WHAT YOU ARE ASKED TO DO:
Give again, word for word, each line below starting at the one that contains "1. The hunks, in order." and ending at the one that contains "2. Width of".

-------- RECORDS --------

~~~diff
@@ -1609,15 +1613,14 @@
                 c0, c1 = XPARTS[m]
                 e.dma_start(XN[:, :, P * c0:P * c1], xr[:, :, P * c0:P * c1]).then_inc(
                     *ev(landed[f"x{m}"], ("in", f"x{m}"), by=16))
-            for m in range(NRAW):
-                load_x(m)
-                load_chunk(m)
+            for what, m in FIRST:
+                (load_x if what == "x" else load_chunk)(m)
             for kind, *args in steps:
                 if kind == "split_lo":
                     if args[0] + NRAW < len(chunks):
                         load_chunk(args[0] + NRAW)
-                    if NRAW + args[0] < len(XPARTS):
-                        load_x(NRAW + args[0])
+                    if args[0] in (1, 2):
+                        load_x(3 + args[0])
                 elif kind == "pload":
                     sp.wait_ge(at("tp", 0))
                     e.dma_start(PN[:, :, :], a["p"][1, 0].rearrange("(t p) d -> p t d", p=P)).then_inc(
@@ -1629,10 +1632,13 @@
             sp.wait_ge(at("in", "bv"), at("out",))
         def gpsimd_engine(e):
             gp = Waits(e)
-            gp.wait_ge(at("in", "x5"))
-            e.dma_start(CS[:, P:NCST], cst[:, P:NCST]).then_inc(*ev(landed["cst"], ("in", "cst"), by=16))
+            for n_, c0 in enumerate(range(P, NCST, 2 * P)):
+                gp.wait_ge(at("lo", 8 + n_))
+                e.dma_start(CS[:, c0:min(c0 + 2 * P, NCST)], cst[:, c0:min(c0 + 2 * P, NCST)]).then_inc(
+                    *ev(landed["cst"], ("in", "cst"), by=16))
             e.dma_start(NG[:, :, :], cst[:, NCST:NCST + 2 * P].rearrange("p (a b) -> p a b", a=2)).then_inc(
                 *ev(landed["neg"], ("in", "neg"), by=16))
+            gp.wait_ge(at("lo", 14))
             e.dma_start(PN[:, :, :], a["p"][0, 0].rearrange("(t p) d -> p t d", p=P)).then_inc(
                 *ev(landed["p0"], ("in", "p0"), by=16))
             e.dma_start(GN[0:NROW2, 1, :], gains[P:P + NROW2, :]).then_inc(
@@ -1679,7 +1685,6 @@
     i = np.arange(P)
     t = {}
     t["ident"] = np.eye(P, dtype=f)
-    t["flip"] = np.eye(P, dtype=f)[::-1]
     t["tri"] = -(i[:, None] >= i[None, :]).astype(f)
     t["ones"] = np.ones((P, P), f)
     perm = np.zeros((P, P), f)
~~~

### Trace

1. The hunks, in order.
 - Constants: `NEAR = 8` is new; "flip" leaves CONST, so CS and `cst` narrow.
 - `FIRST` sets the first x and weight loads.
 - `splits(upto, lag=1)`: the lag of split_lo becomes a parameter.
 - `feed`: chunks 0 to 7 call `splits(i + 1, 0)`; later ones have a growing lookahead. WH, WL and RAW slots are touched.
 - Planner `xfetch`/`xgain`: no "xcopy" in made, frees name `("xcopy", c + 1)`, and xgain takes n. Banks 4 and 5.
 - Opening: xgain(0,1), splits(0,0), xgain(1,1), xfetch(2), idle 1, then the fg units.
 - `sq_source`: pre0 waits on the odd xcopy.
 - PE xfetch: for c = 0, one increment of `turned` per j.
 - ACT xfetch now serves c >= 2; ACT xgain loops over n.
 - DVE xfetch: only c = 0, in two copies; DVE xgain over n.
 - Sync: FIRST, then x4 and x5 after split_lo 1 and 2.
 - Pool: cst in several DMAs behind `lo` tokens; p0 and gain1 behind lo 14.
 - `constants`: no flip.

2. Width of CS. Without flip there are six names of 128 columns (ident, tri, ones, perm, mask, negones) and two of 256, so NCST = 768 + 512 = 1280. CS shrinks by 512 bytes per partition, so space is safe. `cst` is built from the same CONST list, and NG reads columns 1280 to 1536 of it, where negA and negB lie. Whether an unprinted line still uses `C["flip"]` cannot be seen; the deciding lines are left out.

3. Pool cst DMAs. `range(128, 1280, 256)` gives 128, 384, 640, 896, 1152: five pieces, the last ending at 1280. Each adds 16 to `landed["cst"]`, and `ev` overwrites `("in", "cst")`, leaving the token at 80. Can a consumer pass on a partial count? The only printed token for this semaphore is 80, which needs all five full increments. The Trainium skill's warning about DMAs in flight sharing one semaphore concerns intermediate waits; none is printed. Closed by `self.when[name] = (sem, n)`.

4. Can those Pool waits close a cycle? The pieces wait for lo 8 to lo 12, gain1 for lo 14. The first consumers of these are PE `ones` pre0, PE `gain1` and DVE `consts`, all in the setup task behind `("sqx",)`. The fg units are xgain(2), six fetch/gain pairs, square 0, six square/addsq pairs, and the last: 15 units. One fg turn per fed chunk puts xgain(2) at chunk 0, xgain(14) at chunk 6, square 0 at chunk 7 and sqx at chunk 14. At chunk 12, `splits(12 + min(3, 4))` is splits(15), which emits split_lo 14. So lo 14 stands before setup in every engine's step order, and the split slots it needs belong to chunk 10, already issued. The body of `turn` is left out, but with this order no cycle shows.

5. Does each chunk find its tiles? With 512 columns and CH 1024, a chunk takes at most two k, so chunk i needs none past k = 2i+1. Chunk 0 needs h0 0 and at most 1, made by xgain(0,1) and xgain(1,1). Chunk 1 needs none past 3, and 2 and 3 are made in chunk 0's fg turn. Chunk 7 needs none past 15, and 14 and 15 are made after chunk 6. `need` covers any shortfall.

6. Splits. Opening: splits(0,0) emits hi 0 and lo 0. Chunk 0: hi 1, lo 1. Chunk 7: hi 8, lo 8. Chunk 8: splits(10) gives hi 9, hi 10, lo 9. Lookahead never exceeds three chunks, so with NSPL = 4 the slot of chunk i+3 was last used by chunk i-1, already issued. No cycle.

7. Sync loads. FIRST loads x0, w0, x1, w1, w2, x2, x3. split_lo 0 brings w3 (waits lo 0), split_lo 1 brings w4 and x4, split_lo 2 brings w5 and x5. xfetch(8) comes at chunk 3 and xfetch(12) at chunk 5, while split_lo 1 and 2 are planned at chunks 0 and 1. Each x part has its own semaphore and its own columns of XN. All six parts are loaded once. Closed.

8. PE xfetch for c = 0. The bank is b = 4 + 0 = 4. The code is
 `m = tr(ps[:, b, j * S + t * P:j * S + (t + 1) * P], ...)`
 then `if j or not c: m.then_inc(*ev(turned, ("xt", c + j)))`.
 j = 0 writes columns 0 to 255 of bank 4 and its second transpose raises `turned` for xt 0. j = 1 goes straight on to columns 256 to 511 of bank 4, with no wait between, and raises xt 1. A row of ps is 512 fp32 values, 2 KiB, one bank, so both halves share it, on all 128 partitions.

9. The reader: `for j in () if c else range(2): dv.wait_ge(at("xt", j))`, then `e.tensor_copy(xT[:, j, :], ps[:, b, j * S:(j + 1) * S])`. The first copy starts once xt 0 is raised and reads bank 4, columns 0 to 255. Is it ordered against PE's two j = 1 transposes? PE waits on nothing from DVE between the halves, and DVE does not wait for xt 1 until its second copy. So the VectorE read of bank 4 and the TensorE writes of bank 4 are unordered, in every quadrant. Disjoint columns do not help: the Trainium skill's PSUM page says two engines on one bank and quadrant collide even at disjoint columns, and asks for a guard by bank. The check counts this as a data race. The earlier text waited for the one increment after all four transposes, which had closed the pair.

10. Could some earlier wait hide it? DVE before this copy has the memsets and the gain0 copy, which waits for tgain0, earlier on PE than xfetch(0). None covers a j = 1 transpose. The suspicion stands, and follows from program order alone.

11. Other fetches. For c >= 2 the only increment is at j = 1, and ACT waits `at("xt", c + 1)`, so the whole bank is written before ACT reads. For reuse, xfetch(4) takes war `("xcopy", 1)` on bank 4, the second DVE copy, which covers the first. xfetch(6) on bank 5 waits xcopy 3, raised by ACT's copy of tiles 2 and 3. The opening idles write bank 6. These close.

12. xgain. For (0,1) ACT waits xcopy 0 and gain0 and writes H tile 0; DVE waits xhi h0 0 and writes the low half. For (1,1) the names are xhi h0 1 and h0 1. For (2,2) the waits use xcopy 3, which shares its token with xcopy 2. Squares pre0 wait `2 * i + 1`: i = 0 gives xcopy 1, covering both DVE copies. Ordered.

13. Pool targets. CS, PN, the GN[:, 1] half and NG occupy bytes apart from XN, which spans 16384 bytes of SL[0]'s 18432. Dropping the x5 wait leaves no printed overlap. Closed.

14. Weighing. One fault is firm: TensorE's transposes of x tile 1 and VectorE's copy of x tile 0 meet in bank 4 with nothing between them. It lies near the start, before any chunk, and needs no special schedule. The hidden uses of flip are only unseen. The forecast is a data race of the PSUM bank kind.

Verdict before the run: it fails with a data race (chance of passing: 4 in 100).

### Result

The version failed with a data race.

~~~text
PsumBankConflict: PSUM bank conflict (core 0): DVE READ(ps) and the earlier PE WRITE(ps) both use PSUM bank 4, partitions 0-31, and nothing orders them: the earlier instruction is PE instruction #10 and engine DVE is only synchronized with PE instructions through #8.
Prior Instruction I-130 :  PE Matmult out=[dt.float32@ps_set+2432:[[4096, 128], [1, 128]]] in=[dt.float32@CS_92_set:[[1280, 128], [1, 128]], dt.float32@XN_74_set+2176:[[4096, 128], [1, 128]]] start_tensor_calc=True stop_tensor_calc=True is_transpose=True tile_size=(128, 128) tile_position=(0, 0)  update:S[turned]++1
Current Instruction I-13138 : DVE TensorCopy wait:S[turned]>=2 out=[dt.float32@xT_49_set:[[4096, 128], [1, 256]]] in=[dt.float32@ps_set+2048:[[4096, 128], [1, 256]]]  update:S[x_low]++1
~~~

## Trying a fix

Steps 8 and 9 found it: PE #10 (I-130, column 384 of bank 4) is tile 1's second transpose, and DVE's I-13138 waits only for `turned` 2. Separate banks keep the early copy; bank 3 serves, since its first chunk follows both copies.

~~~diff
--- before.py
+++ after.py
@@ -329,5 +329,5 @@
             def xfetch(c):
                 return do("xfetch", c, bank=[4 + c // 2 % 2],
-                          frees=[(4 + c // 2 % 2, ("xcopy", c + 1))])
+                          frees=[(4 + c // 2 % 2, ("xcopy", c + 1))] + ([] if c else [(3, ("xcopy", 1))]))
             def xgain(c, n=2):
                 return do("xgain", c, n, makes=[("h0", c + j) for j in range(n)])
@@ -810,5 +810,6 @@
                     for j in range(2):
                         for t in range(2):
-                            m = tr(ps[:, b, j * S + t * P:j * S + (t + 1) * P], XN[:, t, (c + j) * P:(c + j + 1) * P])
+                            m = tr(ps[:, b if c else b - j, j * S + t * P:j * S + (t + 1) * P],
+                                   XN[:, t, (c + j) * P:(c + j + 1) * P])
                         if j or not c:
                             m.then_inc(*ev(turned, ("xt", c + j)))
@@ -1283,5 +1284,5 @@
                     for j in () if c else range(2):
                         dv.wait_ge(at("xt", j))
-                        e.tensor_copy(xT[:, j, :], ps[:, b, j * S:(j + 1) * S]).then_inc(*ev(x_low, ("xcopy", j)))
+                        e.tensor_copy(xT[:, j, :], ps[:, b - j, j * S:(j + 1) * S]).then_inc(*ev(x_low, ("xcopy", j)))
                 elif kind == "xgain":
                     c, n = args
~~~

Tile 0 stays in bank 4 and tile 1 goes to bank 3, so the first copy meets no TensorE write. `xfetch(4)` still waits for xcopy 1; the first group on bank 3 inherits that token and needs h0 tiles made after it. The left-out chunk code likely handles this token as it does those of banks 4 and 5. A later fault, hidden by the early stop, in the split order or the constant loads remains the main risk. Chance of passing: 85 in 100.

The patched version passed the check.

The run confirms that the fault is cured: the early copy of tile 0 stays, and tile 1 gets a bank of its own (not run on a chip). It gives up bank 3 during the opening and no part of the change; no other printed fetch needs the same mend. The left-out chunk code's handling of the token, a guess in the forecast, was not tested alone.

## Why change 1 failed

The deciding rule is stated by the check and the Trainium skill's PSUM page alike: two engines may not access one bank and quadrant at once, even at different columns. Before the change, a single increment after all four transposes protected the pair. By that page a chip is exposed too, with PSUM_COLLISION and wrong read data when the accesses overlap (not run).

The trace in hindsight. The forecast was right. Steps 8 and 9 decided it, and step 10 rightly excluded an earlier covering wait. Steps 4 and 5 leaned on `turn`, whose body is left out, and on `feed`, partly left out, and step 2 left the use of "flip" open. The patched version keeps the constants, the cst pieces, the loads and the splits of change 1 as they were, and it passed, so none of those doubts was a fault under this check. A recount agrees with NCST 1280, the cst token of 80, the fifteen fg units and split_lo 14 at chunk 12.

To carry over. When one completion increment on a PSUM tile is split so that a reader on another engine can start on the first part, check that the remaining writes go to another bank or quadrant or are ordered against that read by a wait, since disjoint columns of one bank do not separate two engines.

--------

WRITTEN ANSWER:
1. The hunks, in order.
 - Constants: `NEAR = 8` is new; "flip" leaves CONST, so CS and `cst` narrow.
 - `FIRST` sets the first x and weight loads.
 - `splits(upto, lag=1)`: the lag of split_lo becomes a parameter.
 - `feed`: chunks 0 to 7 call `splits(i + 1, 0)`; later ones have a growing lookahead. WH, WL and RAW slots are touched.
 - Planner `xfetch`/`xgain`: no "xcopy" in made, frees name `("xcopy", c + 1)`, and xgain takes n. Banks 4 and 5.
 - Opening: xgain(0,1), splits(0,0), xgain(1,1), xfetch(2), idle 1, then the fg units.
 - `sq_source`: pre0 waits on the odd xcopy.
 - PE xfetch: for c = 0, one increment of `turned` per j.
 - ACT xfetch now serves c >= 2; ACT xgain loops over n.
 - DVE xfetch: only c = 0, in two copies; DVE xgain over n.
 - Sync: FIRST, then x4 and x5 after split_lo 1 and 2.
 - Pool: cst in several DMAs behind `lo` tokens; p0 and gain1 behind lo 14.
 - `constants`: no flip.

2. Width of CS. Without flip there are six names of 128 columns (ident, tri, ones, perm, mask, negones) and two of 256, so NCST = 768 + 512 = 1280. CS shrinks by 512 bytes per partition, so space is safe. `cst` is built from the same CONST list, and NG reads columns 1280 to 1536 of it, where negA and negB lie. Whether an unprinted line still uses `C["flip"]` cannot be seen; the deciding lines are left out.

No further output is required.